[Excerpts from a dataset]

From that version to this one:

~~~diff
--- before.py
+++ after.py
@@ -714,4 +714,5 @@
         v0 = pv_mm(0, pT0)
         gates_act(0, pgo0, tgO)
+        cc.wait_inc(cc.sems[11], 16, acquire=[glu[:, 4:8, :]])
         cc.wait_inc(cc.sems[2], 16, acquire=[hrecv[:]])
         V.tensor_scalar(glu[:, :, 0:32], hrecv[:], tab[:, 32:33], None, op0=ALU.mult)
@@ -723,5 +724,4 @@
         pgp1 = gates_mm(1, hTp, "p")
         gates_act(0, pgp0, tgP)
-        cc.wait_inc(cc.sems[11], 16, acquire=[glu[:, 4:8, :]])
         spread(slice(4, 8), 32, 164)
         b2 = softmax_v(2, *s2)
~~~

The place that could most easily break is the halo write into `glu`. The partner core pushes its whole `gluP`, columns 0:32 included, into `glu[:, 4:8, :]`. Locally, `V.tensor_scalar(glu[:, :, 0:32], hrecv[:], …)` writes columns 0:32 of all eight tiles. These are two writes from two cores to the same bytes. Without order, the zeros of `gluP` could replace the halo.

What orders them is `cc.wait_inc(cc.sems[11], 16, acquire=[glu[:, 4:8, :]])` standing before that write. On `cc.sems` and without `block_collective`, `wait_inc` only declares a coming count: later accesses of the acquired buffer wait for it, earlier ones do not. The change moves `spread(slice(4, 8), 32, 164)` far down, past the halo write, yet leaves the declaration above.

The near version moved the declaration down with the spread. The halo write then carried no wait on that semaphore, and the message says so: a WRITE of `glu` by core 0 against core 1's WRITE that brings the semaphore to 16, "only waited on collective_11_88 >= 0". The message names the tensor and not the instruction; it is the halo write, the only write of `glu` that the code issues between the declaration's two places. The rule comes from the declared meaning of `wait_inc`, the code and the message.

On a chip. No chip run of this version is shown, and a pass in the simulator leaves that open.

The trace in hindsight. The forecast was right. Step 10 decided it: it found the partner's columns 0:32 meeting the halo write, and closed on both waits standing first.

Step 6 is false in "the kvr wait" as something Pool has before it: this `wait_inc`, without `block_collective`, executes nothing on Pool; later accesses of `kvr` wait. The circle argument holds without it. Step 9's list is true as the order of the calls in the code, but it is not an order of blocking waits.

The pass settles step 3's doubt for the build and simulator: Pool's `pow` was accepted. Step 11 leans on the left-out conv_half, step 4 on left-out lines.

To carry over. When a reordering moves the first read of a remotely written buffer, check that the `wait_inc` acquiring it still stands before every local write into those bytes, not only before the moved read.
--
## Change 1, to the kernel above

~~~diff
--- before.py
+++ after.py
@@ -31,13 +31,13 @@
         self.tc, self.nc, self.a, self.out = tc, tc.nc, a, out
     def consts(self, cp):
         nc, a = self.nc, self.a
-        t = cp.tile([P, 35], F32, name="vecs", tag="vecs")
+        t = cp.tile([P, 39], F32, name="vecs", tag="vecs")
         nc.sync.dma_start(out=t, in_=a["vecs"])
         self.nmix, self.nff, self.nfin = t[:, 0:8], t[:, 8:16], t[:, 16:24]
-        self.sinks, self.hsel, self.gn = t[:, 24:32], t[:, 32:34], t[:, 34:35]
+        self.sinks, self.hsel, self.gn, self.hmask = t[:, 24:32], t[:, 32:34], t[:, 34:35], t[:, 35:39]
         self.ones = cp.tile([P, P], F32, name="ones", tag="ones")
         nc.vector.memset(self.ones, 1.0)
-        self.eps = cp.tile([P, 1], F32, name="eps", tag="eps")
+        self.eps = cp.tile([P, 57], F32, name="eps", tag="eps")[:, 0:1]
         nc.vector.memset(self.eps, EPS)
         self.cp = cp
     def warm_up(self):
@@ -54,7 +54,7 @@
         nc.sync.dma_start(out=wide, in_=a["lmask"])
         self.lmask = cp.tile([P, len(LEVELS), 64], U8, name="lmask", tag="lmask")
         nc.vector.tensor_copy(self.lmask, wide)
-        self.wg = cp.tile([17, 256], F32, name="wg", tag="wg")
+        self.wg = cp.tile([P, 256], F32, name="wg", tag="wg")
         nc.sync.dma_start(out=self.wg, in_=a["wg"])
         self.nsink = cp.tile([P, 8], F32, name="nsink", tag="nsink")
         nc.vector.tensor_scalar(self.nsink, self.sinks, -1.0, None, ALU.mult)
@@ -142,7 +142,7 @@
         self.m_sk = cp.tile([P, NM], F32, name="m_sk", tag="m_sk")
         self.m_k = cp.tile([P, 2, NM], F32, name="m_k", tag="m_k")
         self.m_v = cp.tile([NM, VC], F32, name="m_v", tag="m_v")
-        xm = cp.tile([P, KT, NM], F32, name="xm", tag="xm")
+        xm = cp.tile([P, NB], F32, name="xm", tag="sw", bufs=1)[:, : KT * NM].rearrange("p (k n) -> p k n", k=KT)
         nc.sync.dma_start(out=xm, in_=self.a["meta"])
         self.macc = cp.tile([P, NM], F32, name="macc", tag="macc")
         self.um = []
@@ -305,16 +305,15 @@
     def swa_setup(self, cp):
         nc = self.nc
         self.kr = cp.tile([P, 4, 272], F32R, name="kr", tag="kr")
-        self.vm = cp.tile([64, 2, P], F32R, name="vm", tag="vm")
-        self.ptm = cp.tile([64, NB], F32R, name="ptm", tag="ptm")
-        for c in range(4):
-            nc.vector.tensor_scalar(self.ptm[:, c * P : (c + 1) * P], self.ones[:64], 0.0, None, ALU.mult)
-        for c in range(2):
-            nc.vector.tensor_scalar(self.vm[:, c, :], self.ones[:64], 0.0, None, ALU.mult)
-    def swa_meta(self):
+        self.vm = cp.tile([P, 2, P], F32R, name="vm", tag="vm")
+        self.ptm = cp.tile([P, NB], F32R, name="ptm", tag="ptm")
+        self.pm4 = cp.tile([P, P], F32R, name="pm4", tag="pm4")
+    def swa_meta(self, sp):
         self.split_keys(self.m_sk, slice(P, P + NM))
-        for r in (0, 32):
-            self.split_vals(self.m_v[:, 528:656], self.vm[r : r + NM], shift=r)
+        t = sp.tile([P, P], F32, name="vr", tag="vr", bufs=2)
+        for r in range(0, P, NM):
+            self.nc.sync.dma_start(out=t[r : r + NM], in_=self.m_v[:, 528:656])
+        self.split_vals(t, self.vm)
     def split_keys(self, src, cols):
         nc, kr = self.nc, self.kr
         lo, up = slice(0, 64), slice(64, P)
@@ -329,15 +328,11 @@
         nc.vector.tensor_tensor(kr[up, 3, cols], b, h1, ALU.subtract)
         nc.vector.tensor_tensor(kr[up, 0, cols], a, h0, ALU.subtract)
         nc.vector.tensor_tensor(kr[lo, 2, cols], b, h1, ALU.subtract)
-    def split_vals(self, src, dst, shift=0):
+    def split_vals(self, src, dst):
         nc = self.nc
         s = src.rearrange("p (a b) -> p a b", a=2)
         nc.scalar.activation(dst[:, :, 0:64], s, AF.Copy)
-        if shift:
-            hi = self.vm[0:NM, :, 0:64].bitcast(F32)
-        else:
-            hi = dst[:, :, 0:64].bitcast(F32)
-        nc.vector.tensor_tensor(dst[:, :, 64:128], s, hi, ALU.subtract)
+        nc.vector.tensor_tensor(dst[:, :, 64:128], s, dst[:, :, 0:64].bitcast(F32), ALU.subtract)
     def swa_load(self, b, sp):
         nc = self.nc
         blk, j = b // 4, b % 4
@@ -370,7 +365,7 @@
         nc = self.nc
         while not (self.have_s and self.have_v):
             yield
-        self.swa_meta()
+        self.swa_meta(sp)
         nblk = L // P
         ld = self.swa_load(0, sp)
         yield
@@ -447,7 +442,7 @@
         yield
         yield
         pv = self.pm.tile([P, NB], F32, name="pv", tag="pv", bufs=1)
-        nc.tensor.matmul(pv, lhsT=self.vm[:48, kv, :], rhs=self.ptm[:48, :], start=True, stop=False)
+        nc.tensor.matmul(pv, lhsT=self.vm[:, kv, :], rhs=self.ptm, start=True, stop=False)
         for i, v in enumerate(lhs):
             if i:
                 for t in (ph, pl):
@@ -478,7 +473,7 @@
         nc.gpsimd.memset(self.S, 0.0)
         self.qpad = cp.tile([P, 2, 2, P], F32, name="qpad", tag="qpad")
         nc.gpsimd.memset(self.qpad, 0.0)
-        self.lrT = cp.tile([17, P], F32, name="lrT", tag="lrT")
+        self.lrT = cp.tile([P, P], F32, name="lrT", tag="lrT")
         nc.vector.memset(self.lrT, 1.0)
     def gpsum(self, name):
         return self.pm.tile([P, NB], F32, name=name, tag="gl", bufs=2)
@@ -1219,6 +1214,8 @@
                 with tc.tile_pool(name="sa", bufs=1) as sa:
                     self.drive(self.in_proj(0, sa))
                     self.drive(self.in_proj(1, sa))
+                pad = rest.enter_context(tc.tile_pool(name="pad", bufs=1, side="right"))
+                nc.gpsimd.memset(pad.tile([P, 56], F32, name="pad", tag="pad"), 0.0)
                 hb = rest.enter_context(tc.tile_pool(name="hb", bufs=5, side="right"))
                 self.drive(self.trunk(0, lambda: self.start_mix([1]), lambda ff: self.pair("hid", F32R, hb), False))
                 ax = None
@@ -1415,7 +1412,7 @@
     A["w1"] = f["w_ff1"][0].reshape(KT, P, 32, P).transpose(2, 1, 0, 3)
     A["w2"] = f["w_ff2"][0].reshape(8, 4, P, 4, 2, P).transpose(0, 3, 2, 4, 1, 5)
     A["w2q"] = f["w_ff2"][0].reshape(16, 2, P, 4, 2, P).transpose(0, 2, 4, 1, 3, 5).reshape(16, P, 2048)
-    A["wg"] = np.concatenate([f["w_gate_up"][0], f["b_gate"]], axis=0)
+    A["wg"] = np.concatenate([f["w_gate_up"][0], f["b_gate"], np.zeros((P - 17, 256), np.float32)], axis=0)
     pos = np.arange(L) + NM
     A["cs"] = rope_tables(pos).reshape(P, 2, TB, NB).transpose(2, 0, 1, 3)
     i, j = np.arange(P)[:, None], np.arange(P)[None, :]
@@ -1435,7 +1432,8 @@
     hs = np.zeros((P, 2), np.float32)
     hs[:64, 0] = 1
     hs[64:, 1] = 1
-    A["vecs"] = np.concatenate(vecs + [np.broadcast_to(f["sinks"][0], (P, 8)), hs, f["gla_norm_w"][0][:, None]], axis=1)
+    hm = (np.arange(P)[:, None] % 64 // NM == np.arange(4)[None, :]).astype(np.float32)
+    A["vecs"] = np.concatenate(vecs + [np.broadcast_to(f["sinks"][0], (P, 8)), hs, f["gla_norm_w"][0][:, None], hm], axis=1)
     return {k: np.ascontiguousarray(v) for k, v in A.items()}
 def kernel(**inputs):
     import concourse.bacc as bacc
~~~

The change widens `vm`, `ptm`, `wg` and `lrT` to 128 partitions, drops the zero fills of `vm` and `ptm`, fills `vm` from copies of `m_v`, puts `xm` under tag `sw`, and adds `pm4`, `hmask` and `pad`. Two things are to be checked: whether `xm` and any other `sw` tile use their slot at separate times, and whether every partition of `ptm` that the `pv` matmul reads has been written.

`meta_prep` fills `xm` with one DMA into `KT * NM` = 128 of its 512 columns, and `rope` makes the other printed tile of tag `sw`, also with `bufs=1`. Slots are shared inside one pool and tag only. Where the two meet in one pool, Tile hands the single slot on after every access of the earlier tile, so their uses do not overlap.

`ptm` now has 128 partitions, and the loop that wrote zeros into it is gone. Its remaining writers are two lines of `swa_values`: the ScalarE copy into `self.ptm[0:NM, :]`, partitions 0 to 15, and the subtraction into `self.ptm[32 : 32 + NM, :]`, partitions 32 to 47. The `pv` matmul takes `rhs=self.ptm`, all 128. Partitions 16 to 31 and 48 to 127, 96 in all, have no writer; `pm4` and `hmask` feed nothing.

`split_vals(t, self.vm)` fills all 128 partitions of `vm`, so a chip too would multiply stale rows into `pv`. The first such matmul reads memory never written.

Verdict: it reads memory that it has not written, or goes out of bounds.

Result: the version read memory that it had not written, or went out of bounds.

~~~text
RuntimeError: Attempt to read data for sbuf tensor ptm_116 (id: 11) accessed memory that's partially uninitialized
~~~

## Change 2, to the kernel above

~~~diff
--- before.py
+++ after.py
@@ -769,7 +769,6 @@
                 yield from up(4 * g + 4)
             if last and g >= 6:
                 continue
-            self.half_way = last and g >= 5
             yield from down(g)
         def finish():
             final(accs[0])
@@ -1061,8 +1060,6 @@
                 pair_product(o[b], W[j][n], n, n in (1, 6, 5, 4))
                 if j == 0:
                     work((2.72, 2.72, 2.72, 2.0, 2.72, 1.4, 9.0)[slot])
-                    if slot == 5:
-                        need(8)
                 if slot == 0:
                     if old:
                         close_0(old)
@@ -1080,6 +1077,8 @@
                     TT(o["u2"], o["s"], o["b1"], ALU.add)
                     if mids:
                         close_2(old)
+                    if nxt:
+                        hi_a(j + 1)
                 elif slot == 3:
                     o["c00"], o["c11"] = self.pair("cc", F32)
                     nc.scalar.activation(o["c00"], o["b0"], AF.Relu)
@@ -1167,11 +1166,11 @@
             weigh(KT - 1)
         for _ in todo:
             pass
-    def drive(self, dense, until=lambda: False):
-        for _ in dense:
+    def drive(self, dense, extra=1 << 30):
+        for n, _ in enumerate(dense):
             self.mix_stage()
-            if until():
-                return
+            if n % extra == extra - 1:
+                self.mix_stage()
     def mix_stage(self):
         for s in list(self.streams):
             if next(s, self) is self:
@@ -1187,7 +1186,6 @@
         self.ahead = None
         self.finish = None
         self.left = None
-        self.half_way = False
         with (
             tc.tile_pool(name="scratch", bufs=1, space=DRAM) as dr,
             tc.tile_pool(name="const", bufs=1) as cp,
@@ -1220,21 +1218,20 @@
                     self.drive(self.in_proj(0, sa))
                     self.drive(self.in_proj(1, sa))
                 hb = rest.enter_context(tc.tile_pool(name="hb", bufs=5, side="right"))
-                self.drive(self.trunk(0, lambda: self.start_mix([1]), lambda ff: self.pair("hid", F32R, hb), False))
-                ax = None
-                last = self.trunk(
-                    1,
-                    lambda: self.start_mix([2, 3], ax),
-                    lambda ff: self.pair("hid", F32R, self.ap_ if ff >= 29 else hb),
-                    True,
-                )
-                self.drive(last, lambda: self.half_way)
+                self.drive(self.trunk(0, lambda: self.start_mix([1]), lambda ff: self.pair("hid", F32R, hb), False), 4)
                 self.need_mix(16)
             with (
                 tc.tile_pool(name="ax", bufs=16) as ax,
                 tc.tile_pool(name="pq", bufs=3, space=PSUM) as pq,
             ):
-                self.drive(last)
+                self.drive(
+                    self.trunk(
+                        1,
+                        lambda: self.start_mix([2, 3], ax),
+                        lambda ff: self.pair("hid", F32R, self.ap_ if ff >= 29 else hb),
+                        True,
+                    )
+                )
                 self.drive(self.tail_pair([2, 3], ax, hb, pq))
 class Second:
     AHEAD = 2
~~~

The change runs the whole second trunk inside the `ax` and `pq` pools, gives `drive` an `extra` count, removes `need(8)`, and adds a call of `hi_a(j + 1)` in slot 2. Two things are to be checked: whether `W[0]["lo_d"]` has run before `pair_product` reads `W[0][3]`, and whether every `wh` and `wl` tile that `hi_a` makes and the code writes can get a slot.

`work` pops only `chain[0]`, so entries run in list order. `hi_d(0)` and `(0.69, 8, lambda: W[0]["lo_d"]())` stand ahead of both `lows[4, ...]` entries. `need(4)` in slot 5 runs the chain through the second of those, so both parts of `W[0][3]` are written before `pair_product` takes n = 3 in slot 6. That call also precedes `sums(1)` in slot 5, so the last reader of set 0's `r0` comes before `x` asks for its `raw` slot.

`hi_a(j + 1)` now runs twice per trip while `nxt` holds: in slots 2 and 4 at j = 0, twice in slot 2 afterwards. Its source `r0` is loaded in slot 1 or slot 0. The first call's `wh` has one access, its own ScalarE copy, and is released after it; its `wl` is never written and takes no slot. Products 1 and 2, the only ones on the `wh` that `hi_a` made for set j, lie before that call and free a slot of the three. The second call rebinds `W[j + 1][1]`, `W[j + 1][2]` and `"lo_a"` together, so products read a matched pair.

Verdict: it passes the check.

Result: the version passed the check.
--
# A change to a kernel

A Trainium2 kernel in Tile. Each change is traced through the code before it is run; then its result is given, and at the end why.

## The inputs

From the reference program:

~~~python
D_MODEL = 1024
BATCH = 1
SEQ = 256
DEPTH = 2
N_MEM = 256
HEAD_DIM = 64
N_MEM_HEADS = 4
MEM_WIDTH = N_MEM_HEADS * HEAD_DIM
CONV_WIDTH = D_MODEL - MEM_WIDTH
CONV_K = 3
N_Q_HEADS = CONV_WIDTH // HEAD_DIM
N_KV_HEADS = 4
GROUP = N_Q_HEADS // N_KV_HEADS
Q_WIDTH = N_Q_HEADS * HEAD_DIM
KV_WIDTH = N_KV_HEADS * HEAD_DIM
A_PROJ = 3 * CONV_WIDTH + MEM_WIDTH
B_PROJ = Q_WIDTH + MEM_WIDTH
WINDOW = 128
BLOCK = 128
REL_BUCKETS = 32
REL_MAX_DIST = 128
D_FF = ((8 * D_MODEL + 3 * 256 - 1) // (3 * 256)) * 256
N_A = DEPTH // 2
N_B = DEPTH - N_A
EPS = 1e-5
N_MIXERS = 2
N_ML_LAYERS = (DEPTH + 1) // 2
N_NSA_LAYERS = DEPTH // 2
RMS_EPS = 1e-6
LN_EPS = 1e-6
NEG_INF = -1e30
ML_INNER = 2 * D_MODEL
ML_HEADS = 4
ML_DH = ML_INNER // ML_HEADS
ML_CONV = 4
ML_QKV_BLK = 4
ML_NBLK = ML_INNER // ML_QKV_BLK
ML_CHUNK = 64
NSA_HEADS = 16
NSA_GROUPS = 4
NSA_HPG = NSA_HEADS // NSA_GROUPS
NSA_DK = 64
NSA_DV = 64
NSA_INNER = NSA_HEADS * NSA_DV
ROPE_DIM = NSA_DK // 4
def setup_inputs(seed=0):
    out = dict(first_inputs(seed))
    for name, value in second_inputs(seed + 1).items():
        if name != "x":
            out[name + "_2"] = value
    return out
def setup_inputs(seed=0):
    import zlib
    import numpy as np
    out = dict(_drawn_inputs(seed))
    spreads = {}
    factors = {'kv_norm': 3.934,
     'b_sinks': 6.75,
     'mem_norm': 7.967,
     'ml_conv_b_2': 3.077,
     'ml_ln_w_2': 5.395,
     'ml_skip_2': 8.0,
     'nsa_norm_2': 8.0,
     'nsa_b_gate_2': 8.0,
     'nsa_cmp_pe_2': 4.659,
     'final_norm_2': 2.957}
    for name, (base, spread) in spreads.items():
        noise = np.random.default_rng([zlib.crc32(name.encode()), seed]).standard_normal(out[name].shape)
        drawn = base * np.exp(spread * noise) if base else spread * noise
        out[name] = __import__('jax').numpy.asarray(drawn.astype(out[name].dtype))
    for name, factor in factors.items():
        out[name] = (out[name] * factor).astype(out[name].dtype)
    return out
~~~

What needs to be done: Given the data above, transcribe exactly the lines from the one containing "From that version" down to the one containing "The place that", and no others.

Answer section:
From that version to this one:

~~~diff
--- before.py
+++ after.py
@@ -714,4 +714,5 @@
         v0 = pv_mm(0, pT0)
         gates_act(0, pgo0, tgO)
+        cc.wait_inc(cc.sems[11], 16, acquire=[glu[:, 4:8, :]])
         cc.wait_inc(cc.sems[2], 16, acquire=[hrecv[:]])
         V.tensor_scalar(glu[:, :, 0:32], hrecv[:], tab[:, 32:33], None, op0=ALU.mult)
@@ -723,5 +724,4 @@
         pgp1 = gates_mm(1, hTp, "p")
         gates_act(0, pgp0, tgP)
-        cc.wait_inc(cc.sems[11], 16, acquire=[glu[:, 4:8, :]])
         spread(slice(4, 8), 32, 164)
         b2 = softmax_v(2, *s2)
~~~

The place that could most easily break is the halo write into `glu`. The partner core pushes its whole `gluP`, columns 0:32 included, into `glu[:, 4:8, :]`. Locally, `V.tensor_scalar(glu[:, :, 0:32], hrecv[:], …)` writes columns 0:32 of all eight tiles. These are two writes from two cores to the same bytes. Without order, the zeros of `gluP` could replace the halo.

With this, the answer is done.